── THE DATA
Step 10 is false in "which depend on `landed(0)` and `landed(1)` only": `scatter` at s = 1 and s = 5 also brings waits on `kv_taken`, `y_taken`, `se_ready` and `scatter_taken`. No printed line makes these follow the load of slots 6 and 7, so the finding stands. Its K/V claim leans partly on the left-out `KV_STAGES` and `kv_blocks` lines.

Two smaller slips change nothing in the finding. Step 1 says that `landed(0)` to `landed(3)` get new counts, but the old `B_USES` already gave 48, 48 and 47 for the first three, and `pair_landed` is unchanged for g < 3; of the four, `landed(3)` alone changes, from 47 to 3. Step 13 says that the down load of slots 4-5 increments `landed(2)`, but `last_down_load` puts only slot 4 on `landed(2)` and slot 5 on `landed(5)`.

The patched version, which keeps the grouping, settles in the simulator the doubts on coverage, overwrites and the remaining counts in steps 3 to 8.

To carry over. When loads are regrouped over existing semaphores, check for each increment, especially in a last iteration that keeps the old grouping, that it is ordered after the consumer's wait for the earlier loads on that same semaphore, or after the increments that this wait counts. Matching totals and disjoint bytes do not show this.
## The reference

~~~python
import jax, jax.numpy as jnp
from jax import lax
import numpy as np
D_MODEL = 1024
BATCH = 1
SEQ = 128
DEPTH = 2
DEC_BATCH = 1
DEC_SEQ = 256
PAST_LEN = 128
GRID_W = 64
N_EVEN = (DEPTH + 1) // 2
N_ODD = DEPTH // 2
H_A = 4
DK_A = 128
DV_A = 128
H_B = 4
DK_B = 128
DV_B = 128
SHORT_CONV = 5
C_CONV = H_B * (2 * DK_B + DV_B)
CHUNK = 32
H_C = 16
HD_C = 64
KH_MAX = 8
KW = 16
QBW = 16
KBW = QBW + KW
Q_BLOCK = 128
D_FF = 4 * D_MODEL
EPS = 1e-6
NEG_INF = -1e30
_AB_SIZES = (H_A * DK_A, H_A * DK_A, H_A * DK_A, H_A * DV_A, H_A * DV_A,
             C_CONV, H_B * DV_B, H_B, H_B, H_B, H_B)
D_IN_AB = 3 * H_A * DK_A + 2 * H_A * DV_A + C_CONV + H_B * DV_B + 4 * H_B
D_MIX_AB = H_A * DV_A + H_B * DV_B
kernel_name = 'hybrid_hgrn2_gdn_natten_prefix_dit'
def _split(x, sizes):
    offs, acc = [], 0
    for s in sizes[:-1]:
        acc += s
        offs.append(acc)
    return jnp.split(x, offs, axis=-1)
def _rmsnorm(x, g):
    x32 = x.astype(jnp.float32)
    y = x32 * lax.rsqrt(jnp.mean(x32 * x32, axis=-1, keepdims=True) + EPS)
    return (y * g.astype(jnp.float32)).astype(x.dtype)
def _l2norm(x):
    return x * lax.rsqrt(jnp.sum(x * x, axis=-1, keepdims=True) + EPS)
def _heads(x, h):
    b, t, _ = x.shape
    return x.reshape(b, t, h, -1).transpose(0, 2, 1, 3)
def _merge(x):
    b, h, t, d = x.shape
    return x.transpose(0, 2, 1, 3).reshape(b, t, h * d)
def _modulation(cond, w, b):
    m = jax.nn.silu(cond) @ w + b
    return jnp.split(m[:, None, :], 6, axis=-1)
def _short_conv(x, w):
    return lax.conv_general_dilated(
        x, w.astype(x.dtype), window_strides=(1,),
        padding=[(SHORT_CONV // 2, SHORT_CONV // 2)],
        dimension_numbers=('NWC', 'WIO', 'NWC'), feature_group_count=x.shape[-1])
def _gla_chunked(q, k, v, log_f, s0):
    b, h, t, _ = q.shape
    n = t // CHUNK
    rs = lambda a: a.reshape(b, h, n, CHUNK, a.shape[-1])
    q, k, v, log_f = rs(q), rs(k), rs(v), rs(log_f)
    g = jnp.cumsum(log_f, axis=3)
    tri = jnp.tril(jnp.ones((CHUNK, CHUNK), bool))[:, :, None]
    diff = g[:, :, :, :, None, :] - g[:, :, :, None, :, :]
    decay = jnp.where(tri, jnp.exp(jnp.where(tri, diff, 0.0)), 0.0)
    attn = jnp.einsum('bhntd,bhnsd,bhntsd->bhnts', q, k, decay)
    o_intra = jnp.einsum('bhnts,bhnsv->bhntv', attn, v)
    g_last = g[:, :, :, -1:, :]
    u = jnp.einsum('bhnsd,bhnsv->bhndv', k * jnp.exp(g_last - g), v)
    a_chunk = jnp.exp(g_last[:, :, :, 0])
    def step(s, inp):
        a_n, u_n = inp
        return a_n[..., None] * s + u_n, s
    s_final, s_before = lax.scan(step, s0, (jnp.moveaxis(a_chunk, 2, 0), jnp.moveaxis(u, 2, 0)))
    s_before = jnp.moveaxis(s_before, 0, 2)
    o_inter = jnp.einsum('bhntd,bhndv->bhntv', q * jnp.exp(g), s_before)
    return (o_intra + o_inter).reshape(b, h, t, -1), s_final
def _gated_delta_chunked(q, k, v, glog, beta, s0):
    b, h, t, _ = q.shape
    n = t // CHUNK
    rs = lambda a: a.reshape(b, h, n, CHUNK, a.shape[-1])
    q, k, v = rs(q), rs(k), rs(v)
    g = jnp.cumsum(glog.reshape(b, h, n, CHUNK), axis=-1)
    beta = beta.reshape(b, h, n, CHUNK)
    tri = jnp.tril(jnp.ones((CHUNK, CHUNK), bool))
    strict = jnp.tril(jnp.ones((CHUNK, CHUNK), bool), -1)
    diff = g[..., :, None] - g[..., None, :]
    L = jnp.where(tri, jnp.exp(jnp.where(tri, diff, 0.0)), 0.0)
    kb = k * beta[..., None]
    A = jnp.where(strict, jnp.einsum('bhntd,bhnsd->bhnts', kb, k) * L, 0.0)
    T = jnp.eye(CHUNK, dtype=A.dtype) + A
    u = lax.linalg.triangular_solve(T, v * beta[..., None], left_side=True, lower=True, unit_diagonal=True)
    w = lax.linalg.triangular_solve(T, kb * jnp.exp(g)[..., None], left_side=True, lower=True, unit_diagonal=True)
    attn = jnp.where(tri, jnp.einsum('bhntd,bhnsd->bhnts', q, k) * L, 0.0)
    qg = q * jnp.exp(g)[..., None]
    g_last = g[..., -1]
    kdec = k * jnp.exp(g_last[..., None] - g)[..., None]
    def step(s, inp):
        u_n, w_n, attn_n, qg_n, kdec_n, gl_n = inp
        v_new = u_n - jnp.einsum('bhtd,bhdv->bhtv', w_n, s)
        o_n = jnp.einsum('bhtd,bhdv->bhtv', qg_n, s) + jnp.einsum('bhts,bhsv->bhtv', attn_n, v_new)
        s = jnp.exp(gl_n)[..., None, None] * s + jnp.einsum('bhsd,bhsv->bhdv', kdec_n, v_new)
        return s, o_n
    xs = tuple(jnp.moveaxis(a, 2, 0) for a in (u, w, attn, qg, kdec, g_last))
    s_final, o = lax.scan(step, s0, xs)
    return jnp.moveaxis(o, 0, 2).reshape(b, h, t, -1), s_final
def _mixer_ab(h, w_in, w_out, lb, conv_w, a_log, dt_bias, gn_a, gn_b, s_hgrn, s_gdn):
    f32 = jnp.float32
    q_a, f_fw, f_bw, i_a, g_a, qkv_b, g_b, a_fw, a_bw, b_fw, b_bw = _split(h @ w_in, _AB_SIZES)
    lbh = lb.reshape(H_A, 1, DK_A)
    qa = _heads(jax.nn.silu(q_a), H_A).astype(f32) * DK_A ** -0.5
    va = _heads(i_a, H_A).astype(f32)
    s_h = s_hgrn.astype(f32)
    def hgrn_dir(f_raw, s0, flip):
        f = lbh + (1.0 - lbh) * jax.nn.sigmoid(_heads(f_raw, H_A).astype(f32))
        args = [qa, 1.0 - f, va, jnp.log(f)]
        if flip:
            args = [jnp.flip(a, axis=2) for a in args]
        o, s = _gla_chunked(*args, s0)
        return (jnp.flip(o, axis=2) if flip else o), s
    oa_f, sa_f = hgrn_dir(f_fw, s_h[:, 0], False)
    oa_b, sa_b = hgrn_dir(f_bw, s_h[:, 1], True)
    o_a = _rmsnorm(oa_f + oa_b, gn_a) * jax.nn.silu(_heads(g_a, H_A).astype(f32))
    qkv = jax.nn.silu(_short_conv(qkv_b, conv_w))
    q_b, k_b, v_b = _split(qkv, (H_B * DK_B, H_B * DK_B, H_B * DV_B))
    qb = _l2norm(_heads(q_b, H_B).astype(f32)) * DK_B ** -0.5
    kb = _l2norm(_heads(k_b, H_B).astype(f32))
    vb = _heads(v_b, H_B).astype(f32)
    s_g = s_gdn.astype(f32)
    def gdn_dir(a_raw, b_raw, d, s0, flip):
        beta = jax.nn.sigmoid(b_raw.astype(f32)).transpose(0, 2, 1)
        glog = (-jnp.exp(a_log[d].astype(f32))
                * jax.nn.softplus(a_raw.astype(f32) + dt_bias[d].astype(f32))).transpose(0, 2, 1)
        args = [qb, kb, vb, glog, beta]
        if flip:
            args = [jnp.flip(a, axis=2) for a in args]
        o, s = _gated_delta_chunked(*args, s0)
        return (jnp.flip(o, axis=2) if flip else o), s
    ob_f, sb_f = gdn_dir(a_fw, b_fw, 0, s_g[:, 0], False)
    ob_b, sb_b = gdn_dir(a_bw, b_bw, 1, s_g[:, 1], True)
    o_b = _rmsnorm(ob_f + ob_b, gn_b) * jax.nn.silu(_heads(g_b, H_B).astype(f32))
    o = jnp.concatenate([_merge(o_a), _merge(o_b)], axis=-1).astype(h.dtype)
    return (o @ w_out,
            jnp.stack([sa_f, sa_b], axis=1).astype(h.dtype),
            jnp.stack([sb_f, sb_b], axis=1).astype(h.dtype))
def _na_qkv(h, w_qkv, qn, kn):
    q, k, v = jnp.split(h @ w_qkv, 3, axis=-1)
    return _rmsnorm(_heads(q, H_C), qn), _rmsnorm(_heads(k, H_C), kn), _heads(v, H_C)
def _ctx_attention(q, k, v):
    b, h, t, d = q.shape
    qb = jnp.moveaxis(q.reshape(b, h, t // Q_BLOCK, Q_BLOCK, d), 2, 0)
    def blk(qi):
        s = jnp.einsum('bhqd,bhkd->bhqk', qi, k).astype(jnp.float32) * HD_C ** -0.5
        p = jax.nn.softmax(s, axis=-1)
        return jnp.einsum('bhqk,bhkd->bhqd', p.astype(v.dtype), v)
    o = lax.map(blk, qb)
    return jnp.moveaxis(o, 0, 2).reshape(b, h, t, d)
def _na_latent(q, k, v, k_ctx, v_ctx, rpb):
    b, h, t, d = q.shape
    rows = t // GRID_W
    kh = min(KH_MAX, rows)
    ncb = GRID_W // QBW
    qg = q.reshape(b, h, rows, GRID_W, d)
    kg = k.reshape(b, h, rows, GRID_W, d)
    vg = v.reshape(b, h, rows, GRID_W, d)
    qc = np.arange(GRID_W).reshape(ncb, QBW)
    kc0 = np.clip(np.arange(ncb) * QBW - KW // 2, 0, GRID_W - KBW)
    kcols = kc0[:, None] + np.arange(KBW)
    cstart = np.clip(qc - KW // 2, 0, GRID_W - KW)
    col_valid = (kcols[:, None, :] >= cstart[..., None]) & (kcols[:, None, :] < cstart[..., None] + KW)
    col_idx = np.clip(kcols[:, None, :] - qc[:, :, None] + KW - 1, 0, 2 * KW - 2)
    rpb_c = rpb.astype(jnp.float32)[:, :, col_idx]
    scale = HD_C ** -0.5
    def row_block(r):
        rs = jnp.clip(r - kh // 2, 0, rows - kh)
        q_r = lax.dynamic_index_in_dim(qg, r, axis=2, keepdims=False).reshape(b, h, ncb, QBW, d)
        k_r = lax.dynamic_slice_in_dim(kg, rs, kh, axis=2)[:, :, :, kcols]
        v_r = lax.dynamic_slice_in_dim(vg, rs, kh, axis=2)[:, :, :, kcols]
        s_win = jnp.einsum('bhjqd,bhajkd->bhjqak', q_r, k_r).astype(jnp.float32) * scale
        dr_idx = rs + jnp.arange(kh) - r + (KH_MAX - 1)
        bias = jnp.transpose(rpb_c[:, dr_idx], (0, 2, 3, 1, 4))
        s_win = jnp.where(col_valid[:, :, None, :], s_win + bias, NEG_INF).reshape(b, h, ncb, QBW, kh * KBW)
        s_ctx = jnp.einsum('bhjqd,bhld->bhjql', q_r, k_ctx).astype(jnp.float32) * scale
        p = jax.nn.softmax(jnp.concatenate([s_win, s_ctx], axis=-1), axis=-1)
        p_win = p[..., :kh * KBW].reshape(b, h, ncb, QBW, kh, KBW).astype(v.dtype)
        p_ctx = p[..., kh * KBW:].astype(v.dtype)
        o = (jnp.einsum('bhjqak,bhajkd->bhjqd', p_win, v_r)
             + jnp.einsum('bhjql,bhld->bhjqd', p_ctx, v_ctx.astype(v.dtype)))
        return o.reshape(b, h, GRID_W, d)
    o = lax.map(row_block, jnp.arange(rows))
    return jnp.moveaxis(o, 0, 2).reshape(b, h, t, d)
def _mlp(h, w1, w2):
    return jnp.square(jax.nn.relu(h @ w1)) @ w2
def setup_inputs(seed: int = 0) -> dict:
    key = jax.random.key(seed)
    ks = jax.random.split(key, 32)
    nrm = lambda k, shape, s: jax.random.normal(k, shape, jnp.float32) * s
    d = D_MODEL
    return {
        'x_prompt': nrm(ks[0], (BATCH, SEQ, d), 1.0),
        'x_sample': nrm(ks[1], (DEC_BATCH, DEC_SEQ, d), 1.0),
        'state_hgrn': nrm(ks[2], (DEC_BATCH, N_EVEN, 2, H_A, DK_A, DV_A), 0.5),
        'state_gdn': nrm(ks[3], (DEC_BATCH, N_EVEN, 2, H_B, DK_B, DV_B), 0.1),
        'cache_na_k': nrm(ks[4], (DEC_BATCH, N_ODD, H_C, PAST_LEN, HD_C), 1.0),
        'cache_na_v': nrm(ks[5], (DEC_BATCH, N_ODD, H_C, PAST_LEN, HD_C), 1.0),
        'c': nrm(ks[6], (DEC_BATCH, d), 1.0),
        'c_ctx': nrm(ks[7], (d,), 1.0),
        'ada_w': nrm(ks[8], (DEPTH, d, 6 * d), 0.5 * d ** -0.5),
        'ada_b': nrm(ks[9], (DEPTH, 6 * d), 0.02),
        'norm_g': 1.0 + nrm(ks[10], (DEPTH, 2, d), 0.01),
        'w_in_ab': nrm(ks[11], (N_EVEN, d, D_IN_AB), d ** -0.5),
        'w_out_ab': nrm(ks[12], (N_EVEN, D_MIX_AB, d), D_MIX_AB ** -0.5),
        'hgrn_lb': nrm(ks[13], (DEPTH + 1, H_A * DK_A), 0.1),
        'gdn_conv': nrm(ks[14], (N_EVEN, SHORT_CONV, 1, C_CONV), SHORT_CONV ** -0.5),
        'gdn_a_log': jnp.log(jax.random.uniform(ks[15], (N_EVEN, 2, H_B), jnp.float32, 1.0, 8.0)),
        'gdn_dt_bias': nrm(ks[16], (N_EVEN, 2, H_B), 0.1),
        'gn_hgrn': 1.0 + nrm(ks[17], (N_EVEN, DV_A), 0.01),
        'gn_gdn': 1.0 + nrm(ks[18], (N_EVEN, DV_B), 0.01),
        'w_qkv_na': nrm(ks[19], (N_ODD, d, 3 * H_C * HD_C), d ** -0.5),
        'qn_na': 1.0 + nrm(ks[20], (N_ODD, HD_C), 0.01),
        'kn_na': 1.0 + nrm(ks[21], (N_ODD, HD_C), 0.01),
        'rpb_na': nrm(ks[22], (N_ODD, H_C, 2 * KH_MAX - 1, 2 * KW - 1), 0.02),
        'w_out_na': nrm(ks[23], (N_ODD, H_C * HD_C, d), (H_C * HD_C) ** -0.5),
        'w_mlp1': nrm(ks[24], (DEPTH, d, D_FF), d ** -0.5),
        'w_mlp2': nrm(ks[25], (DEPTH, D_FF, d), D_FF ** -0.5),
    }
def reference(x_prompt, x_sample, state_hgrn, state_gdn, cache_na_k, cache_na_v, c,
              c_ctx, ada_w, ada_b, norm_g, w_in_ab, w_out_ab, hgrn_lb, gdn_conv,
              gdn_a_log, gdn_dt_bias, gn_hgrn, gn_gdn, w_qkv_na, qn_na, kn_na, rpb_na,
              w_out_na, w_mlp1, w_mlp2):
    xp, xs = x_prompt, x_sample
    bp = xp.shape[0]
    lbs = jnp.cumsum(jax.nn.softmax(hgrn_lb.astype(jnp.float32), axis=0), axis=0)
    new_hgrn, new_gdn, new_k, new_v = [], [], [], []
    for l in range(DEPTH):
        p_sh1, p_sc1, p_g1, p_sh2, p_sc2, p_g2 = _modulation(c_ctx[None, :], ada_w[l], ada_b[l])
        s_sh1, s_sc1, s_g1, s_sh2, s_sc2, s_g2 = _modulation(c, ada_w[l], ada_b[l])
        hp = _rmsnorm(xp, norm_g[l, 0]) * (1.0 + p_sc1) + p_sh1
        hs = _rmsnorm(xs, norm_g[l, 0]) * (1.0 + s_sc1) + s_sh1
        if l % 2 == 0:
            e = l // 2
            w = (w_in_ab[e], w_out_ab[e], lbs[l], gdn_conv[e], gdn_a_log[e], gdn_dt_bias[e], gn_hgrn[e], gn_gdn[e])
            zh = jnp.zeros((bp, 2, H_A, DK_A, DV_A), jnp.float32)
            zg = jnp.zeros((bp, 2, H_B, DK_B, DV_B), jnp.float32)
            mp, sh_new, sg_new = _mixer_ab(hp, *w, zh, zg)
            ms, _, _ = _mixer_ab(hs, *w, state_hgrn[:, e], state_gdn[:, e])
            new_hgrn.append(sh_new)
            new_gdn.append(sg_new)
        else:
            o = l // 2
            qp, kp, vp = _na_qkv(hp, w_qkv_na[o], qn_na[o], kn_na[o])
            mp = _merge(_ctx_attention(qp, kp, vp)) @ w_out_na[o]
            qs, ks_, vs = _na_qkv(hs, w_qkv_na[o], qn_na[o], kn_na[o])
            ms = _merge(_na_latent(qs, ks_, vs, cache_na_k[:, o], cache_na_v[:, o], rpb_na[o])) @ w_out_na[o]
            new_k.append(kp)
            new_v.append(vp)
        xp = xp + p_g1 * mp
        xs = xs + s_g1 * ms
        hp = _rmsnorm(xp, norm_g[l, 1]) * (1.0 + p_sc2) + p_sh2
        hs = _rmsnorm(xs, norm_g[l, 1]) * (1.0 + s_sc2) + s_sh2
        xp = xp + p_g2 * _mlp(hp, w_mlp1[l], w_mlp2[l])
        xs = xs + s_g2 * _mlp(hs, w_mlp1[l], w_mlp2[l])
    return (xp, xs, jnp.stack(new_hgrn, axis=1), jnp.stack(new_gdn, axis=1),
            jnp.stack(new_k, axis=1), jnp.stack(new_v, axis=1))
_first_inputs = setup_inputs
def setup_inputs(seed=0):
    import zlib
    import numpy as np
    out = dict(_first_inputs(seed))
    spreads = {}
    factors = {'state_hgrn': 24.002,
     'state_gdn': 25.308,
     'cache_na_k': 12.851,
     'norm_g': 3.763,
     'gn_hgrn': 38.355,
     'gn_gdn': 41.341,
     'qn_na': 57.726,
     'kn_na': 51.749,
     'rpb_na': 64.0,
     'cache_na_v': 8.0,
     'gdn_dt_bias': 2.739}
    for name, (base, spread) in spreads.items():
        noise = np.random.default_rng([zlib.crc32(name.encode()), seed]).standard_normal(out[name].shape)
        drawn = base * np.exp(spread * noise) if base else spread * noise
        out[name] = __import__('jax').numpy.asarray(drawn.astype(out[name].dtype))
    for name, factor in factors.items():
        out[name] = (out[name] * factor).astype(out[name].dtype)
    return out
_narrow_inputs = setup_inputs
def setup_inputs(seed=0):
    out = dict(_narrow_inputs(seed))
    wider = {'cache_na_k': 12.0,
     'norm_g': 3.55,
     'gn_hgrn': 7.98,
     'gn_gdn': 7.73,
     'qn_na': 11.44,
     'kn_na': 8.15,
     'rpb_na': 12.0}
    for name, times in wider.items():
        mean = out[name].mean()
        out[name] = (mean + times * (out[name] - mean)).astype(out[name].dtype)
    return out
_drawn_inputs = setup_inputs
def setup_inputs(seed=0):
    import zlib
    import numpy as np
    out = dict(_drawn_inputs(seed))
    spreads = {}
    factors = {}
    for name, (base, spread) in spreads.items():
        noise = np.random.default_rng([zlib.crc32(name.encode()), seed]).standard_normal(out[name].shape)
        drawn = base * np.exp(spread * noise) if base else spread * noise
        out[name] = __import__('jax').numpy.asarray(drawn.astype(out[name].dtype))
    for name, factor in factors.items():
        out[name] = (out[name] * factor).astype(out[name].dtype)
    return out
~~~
────
Using the material above, report each line where "bhajkd" occurs.

        s_win = jnp.einsum('bhjqd,bhajkd->bhjqak', q_r, k_r).astype(jnp.float32) * scale
        o = (jnp.einsum('bhjqak,bhajkd->bhjqd', p_win, v_r)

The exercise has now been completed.